▶ RECORD EXTRACTS
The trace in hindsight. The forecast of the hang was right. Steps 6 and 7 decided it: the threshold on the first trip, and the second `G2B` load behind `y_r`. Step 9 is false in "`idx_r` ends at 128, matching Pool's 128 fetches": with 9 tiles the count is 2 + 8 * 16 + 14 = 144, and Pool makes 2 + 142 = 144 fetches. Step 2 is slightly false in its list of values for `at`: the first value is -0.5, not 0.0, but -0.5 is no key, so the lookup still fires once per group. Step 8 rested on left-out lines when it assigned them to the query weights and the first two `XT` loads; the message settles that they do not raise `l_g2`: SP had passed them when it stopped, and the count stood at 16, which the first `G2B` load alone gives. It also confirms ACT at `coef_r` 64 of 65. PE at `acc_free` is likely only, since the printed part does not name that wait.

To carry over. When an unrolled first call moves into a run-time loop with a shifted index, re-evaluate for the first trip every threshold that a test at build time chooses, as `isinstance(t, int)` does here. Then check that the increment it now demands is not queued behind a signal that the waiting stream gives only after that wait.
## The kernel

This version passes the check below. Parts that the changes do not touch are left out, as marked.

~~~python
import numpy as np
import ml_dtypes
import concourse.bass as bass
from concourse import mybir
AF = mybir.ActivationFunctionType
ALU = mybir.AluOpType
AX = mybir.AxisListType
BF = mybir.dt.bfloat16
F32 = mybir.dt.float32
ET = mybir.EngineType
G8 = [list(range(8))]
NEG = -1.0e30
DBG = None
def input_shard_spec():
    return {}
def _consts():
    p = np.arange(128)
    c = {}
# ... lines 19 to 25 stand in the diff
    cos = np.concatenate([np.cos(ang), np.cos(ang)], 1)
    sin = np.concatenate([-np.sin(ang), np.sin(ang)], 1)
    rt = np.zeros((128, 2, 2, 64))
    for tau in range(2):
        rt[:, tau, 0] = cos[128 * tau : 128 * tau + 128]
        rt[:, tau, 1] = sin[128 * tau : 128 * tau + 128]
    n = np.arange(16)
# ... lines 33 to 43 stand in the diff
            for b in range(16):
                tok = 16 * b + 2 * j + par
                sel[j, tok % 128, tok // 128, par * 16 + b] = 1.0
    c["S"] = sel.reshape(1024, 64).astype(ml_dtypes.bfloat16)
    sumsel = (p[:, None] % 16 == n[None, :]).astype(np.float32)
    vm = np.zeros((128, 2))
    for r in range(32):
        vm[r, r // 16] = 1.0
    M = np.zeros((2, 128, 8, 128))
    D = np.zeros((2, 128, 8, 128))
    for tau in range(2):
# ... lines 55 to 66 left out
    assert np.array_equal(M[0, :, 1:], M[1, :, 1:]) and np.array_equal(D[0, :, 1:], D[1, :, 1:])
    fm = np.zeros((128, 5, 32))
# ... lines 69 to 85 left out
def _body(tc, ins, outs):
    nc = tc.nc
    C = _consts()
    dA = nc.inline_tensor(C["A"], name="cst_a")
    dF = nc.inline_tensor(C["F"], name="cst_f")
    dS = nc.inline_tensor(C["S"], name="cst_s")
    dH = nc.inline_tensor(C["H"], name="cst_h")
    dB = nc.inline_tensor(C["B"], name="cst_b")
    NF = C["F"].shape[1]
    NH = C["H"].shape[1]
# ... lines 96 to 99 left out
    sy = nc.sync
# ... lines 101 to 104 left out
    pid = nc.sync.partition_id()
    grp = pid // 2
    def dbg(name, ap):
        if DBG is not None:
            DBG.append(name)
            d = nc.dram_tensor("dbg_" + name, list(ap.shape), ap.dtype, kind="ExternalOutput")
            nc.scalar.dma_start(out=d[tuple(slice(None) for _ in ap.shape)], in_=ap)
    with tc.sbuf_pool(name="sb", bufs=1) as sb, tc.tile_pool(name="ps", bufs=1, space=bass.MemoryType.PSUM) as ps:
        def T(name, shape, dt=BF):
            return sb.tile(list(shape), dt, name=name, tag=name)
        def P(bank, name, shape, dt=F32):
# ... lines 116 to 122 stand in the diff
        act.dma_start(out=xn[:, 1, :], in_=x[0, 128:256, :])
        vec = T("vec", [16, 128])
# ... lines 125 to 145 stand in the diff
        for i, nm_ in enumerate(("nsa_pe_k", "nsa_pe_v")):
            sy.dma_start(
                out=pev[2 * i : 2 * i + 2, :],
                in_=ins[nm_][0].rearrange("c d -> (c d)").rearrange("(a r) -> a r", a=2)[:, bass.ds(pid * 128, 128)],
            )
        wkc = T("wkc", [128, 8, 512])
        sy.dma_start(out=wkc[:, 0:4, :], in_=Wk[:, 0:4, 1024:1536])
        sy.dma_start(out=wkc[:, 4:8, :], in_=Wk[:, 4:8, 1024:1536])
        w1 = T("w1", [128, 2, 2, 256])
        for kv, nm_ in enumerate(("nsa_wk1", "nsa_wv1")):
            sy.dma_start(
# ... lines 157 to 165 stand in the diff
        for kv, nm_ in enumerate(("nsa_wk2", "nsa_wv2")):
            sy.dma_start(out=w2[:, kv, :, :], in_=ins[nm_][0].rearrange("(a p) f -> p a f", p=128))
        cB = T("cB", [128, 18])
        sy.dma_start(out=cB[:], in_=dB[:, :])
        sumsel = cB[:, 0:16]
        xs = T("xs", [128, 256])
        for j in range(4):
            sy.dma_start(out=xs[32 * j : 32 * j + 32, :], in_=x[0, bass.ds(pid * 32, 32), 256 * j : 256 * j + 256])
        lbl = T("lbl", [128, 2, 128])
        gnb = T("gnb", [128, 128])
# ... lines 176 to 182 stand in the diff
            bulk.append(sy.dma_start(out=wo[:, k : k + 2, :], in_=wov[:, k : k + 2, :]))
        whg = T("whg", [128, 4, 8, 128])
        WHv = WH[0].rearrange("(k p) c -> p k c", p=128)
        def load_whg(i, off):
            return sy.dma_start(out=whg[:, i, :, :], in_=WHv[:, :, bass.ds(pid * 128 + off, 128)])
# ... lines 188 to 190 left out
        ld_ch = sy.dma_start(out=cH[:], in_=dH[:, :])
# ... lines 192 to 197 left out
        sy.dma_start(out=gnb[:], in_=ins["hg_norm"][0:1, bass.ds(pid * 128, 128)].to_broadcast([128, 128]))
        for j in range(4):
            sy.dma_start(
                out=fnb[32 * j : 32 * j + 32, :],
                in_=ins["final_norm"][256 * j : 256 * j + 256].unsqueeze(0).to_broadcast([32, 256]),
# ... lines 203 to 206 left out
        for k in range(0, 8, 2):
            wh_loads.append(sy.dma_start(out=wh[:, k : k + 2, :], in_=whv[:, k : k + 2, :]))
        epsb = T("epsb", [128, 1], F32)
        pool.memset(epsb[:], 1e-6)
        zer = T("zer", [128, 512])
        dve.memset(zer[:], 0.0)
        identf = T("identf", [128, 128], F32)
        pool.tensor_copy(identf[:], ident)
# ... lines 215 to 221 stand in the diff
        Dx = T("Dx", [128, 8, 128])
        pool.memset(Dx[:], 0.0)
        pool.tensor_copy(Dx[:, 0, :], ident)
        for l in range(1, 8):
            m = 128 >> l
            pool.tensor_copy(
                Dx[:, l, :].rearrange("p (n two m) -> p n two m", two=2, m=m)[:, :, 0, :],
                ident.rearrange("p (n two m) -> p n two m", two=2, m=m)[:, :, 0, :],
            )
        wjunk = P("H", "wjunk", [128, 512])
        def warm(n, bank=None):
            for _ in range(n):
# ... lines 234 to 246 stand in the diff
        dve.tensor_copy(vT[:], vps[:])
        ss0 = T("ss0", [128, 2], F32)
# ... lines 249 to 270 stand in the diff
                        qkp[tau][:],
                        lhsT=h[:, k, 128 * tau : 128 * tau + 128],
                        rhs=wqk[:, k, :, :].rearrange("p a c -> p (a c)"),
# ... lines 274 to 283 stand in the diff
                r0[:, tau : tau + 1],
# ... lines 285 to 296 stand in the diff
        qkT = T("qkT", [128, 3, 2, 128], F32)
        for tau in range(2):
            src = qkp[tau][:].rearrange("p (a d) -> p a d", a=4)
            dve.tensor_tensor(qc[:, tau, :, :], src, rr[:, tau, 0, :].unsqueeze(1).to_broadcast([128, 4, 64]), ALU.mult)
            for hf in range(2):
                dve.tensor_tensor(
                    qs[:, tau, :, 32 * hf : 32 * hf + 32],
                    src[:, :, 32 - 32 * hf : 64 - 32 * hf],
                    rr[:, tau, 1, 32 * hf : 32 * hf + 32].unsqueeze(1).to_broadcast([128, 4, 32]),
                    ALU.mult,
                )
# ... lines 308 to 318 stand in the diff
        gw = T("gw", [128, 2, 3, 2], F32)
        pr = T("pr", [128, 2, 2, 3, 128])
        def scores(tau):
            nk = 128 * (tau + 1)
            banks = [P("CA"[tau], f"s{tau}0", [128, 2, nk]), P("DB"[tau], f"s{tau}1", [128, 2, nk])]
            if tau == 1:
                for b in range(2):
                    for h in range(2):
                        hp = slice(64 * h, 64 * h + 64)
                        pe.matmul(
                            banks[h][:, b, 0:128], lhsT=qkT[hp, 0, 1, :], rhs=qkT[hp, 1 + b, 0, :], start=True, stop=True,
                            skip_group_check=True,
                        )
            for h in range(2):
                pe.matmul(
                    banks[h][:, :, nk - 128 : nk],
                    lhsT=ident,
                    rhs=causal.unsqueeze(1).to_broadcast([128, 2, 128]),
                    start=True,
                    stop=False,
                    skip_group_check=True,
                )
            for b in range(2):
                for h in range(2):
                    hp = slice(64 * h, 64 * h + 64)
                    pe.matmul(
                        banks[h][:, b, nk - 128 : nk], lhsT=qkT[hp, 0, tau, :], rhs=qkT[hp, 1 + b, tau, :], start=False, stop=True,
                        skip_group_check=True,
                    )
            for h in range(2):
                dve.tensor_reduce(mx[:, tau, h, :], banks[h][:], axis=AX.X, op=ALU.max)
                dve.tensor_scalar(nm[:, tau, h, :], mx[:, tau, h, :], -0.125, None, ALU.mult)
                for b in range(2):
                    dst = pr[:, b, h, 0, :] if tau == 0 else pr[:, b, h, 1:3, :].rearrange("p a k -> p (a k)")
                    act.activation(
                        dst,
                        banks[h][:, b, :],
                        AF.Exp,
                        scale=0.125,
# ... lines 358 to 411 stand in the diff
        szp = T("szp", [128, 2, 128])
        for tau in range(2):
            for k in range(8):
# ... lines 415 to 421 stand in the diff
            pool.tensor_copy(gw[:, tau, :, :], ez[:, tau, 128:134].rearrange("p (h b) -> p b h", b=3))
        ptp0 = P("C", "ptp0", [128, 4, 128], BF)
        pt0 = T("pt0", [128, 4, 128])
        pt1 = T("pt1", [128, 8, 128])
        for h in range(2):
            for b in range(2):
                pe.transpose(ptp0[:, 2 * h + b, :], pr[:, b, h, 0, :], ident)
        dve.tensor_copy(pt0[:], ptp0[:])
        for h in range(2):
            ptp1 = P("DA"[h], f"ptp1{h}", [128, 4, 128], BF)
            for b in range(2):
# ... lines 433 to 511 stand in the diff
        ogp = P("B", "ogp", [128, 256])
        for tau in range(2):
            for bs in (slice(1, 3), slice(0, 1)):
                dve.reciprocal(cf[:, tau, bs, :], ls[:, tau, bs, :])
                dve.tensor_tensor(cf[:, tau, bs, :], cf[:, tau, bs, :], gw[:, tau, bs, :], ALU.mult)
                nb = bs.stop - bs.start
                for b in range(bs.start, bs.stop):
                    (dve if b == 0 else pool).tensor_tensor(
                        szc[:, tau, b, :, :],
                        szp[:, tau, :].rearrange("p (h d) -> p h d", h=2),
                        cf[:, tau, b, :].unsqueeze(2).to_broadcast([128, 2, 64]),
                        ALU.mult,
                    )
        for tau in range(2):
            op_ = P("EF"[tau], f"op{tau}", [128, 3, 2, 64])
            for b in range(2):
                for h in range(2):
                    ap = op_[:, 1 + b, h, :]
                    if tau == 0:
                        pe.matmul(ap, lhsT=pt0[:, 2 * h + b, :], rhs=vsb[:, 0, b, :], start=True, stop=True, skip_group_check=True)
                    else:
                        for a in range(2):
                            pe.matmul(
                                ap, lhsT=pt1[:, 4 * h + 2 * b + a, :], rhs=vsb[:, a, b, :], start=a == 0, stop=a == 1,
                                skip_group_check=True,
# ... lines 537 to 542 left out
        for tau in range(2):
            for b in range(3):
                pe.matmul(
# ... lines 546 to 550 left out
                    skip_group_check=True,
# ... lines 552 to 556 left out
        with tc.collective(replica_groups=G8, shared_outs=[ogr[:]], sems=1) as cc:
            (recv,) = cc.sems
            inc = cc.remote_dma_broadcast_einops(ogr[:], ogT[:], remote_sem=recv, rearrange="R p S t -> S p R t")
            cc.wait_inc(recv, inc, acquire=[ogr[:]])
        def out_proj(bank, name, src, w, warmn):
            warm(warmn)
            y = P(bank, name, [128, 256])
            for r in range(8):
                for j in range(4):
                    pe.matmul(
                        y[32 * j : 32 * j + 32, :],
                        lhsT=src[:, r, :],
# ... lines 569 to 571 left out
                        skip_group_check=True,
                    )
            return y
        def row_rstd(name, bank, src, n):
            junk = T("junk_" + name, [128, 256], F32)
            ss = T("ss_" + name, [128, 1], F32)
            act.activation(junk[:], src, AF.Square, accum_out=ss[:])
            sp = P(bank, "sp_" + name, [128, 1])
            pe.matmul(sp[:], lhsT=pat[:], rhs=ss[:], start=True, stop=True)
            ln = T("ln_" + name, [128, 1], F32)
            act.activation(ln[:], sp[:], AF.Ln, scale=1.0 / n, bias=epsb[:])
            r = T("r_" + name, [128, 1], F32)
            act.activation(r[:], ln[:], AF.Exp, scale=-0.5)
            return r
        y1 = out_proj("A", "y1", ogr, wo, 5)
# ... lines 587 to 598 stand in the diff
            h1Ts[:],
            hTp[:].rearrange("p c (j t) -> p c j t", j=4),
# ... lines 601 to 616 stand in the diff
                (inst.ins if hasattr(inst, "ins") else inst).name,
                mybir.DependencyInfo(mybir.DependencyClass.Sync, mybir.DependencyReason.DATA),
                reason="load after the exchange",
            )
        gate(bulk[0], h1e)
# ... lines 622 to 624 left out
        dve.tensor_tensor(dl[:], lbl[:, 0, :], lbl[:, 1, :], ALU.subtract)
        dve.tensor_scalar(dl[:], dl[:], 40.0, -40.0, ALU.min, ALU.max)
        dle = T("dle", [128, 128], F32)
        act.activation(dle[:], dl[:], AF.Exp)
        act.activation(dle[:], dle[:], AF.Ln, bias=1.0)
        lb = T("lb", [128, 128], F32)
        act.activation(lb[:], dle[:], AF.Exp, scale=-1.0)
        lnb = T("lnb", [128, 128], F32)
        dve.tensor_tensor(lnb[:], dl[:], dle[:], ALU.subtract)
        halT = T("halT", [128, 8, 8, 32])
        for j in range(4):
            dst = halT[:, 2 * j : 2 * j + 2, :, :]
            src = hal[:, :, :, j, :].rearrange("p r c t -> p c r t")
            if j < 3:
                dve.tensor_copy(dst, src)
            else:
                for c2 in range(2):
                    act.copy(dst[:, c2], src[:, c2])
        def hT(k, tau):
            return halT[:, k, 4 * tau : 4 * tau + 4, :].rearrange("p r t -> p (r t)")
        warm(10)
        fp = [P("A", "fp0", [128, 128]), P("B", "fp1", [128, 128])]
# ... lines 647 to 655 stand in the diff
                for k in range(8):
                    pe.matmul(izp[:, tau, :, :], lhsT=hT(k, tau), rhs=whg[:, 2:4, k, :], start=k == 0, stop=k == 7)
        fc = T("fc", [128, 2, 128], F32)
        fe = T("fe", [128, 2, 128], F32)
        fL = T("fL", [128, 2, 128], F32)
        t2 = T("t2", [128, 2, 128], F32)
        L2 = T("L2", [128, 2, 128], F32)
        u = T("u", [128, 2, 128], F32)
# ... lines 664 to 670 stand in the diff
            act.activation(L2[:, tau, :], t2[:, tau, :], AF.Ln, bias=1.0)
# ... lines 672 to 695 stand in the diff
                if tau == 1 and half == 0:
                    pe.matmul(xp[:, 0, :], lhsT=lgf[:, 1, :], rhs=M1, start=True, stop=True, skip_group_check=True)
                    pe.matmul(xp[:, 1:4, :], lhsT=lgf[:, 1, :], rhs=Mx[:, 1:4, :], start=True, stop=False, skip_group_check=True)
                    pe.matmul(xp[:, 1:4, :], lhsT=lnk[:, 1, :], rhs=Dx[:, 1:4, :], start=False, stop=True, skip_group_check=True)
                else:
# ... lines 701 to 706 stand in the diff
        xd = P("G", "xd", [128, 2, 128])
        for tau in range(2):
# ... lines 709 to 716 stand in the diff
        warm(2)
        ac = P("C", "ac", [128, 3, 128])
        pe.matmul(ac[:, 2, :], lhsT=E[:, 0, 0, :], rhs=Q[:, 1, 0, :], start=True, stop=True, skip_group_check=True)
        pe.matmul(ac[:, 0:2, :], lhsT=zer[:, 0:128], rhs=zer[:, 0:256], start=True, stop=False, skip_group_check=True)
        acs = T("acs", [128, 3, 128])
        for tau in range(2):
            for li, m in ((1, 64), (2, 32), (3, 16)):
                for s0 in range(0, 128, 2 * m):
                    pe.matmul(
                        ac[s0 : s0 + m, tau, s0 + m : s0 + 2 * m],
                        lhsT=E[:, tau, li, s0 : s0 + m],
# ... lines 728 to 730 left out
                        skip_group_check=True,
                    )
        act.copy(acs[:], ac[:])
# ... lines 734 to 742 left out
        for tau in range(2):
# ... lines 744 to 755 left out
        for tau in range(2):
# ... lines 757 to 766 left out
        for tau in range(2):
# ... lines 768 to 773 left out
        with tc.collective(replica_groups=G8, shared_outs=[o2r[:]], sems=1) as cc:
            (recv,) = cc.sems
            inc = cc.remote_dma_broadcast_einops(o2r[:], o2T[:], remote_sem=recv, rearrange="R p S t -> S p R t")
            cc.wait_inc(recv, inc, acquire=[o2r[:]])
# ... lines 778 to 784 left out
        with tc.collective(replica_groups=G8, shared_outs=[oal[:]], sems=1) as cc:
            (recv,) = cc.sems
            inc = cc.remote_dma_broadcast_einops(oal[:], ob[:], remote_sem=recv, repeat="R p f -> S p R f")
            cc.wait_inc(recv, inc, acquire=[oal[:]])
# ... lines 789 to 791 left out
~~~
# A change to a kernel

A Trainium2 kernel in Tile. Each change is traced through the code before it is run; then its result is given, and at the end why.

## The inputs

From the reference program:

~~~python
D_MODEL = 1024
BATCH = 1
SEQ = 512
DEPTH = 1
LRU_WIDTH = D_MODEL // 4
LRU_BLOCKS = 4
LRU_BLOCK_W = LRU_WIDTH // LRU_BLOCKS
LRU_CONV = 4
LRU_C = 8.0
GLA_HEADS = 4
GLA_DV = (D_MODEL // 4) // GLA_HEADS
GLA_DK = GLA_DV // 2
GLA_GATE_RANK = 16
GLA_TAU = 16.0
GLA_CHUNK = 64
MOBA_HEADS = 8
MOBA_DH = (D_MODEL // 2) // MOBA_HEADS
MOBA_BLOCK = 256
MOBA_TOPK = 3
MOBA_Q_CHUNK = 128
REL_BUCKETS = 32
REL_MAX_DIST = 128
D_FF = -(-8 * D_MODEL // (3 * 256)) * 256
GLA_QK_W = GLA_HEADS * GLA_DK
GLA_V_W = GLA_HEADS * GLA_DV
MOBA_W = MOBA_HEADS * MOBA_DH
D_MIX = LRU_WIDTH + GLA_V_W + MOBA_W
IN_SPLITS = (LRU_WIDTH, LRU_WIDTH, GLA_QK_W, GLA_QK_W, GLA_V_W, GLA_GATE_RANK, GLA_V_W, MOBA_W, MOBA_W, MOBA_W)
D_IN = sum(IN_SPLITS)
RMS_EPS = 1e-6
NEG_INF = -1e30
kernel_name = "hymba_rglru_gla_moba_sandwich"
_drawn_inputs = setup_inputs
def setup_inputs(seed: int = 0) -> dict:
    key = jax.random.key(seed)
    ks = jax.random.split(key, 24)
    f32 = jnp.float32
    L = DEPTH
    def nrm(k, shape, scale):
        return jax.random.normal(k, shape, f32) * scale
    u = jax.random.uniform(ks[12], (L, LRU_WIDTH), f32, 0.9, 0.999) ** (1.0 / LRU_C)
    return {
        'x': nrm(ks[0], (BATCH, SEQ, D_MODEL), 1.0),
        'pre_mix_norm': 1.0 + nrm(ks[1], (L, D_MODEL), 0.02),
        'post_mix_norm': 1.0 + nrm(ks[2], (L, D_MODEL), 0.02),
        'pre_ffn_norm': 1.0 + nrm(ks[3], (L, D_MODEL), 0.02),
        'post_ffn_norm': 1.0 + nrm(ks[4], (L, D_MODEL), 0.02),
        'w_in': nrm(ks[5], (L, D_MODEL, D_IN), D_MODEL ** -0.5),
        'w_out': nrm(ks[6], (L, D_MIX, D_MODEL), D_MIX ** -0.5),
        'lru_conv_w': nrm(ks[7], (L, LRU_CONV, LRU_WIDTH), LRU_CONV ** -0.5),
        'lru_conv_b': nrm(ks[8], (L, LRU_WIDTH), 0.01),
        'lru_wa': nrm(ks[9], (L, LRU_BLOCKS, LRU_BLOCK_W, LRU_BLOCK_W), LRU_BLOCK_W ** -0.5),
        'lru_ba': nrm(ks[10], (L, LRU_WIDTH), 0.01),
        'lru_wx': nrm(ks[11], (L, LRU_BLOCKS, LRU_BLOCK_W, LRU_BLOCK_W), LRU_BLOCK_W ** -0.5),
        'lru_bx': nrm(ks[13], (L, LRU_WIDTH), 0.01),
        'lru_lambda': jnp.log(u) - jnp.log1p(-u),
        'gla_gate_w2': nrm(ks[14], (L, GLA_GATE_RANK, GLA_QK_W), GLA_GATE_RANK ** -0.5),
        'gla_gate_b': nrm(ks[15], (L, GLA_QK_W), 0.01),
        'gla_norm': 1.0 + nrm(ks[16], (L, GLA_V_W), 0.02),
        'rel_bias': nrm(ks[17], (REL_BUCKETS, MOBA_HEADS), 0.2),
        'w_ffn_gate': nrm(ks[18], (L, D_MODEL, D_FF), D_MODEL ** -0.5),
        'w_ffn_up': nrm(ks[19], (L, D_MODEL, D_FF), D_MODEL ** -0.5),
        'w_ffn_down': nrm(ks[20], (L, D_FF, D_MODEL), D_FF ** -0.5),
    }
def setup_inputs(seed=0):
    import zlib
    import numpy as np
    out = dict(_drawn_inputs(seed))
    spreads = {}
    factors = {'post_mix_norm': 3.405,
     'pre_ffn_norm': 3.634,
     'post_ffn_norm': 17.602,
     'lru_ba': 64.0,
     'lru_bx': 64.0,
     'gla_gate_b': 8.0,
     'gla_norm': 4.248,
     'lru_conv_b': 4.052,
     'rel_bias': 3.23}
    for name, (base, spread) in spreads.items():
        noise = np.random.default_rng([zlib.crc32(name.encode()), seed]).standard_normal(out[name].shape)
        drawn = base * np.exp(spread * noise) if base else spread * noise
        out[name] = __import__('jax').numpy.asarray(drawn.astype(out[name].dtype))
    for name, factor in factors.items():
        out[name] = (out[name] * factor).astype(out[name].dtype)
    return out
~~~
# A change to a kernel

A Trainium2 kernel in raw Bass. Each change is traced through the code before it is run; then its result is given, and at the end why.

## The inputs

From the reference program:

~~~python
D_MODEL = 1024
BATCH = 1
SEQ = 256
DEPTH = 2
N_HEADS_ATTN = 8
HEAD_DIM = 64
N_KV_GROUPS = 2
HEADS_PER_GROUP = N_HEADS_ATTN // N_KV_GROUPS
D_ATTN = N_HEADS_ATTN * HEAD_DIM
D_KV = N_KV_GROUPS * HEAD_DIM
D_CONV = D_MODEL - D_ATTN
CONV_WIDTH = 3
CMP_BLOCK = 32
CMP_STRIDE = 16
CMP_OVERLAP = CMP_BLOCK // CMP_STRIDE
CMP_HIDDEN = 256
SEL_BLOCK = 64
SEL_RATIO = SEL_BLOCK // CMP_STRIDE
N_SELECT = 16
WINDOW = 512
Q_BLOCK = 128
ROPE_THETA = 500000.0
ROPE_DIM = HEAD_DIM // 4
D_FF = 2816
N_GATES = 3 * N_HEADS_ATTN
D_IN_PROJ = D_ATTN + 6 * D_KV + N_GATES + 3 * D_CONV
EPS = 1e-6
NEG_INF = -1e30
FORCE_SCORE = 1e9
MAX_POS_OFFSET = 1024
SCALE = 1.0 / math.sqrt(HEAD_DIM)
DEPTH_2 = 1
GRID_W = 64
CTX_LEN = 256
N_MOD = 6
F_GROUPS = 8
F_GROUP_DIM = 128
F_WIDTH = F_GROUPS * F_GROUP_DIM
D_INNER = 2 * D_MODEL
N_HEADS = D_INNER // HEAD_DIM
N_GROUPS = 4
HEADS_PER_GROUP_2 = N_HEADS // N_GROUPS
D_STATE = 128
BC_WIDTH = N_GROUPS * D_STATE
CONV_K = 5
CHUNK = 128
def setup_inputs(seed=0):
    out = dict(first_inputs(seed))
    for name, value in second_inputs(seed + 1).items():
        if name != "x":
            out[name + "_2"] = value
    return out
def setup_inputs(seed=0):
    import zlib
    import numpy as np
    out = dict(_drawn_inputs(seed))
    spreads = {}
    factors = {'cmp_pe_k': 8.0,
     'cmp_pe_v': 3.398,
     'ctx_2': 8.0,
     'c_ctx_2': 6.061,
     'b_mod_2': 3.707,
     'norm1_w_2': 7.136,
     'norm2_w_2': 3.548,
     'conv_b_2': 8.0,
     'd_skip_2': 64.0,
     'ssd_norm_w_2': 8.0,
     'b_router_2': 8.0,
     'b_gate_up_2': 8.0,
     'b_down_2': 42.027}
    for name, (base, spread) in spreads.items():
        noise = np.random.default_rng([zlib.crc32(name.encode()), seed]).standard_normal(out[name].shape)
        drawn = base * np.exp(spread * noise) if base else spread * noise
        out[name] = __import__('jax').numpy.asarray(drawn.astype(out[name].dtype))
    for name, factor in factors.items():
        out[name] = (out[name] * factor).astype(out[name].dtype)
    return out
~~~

▶ YOUR ASSIGNMENT
From the records above, reproduce exactly the lines from the one with "for i, nm_ in" to the one with "sy.dma_start(out=wkc[:, 4:8, :], in_=Wk[:, 4:8, 1024:1536])", both included, and no others.

▶ OUTPUT OF THE EXERCISE
        for i, nm_ in enumerate(("nsa_pe_k", "nsa_pe_v")):
            sy.dma_start(
                out=pev[2 * i : 2 * i + 2, :],
                in_=ins[nm_][0].rearrange("c d -> (c d)").rearrange("(a r) -> a r", a=2)[:, bass.ds(pid * 128, 128)],
            )
        wkc = T("wkc", [128, 8, 512])
        sy.dma_start(out=wkc[:, 0:4, :], in_=Wk[:, 0:4, 1024:1536])
        sy.dma_start(out=wkc[:, 4:8, :], in_=Wk[:, 4:8, 1024:1536])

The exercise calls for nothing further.